Instructions for the task: Lines with the word "activation" are the answer; copy each of them from the data below.

Collected data entries:
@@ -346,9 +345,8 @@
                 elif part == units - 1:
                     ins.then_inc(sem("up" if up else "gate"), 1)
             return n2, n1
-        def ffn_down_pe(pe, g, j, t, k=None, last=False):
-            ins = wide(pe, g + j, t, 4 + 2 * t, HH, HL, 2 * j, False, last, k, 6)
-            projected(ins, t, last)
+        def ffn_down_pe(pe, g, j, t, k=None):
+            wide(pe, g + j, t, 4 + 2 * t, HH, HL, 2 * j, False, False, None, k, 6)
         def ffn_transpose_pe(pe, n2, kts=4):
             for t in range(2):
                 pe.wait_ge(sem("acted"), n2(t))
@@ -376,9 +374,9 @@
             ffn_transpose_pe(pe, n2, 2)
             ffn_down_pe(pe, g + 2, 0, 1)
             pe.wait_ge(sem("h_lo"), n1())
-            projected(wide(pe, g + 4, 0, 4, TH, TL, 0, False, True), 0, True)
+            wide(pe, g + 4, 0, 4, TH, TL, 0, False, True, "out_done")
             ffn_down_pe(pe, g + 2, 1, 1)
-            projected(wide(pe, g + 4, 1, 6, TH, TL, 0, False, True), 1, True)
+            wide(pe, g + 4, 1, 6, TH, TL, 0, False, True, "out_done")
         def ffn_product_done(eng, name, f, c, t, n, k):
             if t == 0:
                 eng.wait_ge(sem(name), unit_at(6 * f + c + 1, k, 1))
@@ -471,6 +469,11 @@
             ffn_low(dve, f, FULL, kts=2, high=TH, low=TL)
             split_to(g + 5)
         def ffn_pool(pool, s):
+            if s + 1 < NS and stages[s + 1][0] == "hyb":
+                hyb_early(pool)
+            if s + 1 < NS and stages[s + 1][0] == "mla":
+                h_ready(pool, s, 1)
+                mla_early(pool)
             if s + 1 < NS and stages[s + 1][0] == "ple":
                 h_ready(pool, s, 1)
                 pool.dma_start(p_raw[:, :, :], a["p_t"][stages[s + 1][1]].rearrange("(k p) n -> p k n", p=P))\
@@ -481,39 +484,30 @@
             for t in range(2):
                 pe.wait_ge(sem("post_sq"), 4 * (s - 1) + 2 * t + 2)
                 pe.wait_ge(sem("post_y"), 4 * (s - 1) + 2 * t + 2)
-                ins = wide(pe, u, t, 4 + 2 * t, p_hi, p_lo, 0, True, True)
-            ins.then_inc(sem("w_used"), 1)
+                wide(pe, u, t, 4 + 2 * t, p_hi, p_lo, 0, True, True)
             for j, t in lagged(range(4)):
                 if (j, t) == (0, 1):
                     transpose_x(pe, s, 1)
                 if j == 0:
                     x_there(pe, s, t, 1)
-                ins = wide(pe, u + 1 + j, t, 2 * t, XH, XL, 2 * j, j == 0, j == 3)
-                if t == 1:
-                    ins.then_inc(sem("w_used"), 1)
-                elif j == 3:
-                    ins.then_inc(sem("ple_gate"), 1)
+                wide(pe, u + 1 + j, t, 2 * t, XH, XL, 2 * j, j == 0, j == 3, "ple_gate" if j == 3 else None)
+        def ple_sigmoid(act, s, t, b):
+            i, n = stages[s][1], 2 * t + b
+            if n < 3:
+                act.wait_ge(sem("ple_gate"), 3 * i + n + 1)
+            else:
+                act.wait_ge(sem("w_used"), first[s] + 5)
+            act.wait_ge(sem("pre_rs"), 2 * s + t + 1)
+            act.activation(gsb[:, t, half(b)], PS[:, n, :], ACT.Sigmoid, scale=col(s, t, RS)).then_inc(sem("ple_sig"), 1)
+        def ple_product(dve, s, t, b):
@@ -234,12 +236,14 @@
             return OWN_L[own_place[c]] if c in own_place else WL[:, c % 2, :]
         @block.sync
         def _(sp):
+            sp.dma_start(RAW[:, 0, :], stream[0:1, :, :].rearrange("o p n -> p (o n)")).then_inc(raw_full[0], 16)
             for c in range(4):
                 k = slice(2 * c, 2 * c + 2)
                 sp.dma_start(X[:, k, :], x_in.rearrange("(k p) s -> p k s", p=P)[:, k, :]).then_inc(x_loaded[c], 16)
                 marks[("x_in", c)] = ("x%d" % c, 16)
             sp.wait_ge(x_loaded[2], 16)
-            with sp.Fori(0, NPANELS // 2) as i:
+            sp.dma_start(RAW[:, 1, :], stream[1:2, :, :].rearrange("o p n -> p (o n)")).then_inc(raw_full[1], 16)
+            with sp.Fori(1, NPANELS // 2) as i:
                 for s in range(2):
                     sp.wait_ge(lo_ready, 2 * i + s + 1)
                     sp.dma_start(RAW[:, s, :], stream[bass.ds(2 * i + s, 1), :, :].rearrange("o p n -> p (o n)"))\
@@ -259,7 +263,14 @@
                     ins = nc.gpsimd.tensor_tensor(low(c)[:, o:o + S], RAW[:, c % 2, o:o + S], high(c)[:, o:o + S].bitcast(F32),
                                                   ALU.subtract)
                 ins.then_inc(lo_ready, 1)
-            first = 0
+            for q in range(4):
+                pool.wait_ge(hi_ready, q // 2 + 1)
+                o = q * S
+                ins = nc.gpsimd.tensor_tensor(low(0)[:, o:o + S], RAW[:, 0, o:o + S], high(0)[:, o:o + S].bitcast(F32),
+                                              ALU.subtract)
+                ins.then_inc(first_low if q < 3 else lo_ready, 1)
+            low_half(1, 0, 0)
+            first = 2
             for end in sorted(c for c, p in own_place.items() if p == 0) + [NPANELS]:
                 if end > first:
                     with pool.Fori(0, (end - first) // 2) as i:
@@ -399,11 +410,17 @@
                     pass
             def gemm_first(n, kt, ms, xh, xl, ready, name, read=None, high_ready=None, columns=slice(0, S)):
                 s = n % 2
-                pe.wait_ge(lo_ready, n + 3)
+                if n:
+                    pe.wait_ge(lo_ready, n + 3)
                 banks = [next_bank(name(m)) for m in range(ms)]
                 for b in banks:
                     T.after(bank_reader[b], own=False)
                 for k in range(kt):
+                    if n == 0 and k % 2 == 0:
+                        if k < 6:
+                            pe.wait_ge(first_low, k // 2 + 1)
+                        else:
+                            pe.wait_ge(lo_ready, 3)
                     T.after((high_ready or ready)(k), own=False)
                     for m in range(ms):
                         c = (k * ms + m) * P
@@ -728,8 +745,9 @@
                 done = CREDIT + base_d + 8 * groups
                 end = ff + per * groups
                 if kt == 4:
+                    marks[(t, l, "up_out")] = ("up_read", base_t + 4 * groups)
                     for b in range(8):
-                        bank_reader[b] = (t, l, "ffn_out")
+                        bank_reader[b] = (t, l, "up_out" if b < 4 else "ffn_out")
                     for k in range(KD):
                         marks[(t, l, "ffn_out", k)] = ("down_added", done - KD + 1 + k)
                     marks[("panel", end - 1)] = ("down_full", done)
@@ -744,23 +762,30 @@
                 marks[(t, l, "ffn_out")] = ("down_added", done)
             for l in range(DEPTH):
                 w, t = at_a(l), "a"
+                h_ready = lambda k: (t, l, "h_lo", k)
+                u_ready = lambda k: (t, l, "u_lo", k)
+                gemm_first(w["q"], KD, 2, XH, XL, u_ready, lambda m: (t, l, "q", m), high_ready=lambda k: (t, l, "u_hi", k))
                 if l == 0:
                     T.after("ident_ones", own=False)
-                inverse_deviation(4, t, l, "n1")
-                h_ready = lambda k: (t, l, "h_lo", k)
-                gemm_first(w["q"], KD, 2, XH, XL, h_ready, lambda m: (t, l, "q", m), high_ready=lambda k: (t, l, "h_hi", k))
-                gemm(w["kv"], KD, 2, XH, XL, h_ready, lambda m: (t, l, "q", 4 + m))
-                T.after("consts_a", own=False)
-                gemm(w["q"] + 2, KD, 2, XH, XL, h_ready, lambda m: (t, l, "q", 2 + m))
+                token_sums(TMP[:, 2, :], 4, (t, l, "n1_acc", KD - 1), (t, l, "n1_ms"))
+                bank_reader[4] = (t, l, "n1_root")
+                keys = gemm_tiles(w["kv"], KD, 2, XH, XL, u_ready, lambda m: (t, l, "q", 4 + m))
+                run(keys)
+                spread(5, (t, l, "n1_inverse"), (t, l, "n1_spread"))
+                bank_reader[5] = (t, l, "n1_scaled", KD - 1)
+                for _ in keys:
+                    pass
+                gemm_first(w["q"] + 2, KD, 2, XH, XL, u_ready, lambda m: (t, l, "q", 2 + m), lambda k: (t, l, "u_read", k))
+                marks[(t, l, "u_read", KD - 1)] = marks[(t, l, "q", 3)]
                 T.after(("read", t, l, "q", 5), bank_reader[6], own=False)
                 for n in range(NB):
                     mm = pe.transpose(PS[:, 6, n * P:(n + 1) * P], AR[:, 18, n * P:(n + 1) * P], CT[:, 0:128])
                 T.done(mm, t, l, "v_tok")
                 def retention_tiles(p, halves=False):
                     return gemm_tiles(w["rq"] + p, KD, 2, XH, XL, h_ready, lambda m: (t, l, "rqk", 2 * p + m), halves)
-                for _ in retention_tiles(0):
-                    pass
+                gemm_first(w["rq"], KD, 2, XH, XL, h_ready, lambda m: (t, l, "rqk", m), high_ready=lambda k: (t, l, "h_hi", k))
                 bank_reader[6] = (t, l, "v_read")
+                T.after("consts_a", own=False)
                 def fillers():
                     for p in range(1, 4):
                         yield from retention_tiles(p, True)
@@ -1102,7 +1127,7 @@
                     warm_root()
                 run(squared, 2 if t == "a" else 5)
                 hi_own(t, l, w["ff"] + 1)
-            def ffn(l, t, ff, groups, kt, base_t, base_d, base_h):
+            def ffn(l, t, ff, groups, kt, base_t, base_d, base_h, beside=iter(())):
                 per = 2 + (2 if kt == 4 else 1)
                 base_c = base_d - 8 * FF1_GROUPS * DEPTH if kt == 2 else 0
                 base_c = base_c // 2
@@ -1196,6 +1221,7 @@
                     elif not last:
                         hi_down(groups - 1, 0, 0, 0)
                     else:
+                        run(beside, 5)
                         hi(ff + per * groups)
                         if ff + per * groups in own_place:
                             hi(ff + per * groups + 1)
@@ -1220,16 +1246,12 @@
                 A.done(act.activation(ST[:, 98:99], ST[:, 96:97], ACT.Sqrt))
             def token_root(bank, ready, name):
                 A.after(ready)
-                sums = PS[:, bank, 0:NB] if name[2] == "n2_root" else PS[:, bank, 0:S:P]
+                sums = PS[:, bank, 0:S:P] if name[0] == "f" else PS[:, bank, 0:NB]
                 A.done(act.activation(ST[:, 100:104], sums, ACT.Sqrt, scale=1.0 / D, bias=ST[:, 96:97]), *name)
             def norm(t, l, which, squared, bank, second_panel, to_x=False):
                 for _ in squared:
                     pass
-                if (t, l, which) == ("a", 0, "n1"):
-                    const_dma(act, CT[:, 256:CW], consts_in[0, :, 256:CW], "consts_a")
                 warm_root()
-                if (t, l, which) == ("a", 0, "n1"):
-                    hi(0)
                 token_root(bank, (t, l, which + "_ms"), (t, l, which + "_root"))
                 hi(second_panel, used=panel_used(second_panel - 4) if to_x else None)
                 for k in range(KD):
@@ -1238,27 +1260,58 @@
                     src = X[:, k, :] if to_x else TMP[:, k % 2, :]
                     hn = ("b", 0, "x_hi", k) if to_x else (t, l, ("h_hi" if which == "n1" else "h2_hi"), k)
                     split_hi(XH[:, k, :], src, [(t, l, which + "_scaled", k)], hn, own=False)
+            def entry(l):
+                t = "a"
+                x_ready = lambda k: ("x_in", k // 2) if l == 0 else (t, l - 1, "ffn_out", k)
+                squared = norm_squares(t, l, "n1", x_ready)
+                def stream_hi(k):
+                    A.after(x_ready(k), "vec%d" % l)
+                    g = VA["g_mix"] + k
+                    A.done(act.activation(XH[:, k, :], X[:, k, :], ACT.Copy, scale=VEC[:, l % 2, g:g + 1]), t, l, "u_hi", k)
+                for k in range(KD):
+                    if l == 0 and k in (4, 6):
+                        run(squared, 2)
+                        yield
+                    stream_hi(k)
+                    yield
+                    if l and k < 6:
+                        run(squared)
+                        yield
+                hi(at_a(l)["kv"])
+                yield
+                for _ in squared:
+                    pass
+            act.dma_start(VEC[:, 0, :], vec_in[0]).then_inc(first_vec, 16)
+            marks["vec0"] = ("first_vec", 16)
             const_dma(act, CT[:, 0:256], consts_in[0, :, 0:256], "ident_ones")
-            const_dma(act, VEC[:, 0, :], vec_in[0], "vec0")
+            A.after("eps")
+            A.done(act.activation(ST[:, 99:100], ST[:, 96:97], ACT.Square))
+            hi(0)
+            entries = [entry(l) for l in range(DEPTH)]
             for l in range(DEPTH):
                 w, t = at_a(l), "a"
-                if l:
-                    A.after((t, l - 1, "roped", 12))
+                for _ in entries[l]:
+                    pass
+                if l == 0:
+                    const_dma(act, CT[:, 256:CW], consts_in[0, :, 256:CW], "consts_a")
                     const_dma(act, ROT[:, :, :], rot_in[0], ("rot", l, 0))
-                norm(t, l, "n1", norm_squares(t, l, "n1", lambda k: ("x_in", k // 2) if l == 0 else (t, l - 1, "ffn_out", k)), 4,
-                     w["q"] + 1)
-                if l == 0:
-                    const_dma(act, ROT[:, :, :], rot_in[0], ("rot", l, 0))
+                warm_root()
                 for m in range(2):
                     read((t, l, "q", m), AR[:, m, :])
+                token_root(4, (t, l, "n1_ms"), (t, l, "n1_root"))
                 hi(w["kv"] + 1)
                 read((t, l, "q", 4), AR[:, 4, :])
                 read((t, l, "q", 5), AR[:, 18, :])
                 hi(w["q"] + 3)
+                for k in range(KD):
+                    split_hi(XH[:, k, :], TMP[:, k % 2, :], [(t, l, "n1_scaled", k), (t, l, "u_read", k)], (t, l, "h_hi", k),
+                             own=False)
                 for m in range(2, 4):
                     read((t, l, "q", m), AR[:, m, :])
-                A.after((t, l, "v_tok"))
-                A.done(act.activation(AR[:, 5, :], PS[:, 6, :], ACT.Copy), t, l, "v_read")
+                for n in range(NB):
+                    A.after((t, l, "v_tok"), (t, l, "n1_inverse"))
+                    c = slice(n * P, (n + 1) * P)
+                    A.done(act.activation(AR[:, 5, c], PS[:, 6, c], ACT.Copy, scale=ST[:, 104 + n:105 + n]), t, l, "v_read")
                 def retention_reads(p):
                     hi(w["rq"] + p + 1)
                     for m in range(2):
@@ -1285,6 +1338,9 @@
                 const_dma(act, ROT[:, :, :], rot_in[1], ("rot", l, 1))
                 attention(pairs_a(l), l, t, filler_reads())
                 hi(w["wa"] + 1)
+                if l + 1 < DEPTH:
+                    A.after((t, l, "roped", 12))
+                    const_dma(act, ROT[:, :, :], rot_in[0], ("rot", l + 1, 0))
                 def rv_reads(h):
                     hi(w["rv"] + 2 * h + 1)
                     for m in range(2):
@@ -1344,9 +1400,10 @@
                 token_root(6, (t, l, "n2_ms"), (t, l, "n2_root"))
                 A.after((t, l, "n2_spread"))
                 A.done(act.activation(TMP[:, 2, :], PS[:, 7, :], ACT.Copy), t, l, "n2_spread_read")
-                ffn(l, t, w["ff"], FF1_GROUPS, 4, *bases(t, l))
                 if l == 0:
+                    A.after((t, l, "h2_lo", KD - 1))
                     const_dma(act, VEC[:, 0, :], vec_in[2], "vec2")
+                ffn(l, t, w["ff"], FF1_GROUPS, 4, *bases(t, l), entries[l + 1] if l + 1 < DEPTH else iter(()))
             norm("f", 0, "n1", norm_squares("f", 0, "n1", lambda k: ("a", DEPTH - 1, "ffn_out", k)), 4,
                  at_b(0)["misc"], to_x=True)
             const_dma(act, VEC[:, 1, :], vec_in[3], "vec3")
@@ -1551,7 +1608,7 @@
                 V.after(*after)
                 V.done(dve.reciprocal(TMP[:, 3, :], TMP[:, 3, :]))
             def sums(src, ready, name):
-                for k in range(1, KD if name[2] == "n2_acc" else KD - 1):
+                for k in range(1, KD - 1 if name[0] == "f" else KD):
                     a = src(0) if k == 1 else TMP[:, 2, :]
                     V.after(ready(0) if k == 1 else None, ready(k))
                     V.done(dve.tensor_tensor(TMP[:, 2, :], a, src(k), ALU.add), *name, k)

Solution to the exercise:
+            act.activation(gsb[:, t, half(b)], PS[:, n, :], ACT.Sigmoid, scale=col(s, t, RS)).then_inc(sem("ple_sig"), 1)
                 A.done(act.activation(ST[:, 98:99], ST[:, 96:97], ACT.Sqrt))
                 A.done(act.activation(ST[:, 100:104], sums, ACT.Sqrt, scale=1.0 / D, bias=ST[:, 96:97]), *name)
+                    A.done(act.activation(XH[:, k, :], X[:, k, :], ACT.Copy, scale=VEC[:, l % 2, g:g + 1]), t, l, "u_hi", k)
+            A.done(act.activation(ST[:, 99:100], ST[:, 96:97], ACT.Square))
-                A.done(act.activation(AR[:, 5, :], PS[:, 6, :], ACT.Copy), t, l, "v_read")
+                    A.done(act.activation(AR[:, 5, c], PS[:, 6, c], ACT.Copy, scale=ST[:, 104 + n:105 + n]), t, l, "v_read")
                 A.done(act.activation(TMP[:, 2, :], PS[:, 7, :], ACT.Copy), t, l, "n2_spread_read")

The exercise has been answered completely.